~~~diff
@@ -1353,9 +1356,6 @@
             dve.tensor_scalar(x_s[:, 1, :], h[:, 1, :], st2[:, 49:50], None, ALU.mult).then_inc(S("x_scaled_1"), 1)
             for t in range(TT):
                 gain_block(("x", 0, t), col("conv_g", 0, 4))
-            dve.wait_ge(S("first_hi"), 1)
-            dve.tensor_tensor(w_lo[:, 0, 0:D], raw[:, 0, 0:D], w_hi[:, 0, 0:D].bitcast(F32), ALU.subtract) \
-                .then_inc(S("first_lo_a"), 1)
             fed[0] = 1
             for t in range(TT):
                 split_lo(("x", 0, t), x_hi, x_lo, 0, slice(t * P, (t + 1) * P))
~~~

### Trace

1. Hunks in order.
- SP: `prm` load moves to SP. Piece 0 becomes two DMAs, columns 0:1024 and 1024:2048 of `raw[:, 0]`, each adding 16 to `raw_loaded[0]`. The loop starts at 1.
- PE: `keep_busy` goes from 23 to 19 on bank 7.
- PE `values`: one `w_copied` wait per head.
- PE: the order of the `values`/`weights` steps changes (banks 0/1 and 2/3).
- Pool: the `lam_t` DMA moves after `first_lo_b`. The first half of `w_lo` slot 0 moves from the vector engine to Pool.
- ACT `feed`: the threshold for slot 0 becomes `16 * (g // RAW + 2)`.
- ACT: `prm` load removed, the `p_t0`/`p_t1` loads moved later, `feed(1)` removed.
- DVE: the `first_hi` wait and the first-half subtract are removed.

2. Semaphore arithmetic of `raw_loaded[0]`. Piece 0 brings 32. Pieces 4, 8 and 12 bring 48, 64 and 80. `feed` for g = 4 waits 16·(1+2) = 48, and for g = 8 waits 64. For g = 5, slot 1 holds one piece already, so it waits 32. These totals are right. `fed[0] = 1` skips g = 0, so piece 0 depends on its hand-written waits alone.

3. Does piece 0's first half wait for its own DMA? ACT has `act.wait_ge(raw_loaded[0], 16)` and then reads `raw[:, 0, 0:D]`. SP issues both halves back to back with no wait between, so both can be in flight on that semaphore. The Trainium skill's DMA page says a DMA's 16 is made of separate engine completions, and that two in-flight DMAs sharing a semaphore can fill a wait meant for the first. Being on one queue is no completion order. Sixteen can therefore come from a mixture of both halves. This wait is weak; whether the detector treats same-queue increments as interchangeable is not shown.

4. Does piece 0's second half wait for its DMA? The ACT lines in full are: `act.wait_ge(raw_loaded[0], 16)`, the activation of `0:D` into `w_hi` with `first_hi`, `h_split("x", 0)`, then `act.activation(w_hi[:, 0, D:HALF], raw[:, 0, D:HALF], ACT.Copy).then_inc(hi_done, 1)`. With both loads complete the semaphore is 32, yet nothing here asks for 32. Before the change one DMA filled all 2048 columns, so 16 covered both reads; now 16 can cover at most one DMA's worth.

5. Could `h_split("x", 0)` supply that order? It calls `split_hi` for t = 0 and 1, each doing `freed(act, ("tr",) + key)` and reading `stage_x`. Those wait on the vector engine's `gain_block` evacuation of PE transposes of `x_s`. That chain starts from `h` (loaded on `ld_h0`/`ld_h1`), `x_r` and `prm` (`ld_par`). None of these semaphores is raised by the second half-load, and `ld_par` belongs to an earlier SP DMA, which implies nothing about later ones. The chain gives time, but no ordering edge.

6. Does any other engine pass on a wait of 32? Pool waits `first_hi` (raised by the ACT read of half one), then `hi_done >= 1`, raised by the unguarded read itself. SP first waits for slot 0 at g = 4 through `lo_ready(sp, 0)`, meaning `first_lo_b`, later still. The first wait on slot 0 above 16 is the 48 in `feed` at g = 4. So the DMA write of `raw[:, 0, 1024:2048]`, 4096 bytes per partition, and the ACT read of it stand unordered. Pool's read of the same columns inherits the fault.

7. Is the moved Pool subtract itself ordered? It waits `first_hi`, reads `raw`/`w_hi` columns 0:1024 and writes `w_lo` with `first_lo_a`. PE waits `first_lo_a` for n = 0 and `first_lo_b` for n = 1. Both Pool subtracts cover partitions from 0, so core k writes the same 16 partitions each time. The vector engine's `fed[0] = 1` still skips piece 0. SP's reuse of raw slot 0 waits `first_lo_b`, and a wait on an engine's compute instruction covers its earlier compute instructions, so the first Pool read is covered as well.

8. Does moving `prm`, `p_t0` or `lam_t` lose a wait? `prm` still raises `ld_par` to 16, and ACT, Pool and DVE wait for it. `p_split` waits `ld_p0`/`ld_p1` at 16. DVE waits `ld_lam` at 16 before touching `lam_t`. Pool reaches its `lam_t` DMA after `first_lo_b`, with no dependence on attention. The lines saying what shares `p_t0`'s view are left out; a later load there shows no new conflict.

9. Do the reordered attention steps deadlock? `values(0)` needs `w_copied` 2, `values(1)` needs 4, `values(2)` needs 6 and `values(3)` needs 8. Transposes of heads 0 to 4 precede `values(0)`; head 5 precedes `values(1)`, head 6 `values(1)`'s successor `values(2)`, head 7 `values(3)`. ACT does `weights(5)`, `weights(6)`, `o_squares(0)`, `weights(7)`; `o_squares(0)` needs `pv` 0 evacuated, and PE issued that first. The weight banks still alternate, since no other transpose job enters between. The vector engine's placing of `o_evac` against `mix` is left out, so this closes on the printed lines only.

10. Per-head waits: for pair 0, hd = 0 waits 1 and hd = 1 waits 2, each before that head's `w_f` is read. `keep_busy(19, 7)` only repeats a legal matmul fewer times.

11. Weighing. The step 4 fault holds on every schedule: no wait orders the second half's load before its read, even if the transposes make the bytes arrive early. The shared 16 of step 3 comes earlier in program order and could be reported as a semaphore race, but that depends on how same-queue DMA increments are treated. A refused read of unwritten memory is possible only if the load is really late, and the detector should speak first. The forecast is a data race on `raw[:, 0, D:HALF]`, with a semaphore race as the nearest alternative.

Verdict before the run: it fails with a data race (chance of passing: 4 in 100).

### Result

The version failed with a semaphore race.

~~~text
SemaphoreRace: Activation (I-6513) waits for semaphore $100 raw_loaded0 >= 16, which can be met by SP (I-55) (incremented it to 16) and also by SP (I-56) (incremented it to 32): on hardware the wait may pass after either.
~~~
********
Filter the records above down to the lines containing "covered".

4. Does piece 0's second half wait for its DMA? The ACT lines in full are: `act.wait_ge(raw_loaded[0], 16)`, the activation of `0:D` into `w_hi` with `first_hi`, `h_split("x", 0)`, then `act.activation(w_hi[:, 0, D:HALF], raw[:, 0, D:HALF], ACT.Copy).then_inc(hi_done, 1)`. With both loads complete the semaphore is 32, yet nothing here asks for 32. Before the change one DMA filled all 2048 columns, so 16 covered both reads; now 16 can cover at most one DMA's worth.
7. Is the moved Pool subtract itself ordered? It waits `first_hi`, reads `raw`/`w_hi` columns 0:1024 and writes `w_lo` with `first_lo_a`. PE waits `first_lo_a` for n = 0 and `first_lo_b` for n = 1. Both Pool subtracts cover partitions from 0, so core k writes the same 16 partitions each time. The vector engine's `fed[0] = 1` still skips piece 0. SP's reuse of raw slot 0 waits `first_lo_b`, and a wait on an engine's compute instruction covers its earlier compute instructions, so the first Pool read is covered as well.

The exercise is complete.